[Extracted data entries]
==*==

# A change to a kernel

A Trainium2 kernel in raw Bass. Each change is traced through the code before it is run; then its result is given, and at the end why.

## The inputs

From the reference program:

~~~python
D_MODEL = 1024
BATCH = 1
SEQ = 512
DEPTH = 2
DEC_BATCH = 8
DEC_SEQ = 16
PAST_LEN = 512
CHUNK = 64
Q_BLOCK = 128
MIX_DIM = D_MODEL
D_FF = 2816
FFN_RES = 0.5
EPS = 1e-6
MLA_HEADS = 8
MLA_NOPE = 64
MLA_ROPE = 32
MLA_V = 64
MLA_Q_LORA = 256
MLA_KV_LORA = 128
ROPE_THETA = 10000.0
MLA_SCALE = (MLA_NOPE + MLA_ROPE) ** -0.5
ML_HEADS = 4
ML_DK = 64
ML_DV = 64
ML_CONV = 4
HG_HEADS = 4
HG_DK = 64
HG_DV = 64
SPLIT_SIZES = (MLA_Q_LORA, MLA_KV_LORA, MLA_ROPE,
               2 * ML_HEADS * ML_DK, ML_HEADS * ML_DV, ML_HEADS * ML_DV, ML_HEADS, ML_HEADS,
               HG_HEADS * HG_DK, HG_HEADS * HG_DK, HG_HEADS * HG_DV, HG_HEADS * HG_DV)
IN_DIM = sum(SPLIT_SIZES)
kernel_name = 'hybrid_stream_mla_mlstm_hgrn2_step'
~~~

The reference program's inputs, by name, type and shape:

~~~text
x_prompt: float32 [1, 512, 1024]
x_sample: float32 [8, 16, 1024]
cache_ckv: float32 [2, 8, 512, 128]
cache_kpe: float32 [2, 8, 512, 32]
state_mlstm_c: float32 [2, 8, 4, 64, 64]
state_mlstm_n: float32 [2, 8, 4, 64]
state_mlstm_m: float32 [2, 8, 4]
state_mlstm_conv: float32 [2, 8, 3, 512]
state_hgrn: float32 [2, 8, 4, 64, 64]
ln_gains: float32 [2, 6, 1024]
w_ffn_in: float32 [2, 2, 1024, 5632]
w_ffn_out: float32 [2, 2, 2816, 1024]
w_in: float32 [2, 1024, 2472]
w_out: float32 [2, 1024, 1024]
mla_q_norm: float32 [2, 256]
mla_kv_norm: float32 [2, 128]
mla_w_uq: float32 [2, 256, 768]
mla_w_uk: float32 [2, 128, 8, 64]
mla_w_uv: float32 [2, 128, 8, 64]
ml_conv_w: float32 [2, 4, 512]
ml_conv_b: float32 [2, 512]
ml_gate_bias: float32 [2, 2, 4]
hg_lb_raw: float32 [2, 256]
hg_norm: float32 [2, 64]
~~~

==*==

▶ **Exercise objective**:
Identify the lines of the entries containing the string "program". Copy each such line.

▶ **Result**:
From the reference program:
The reference program's inputs, by name, type and shape:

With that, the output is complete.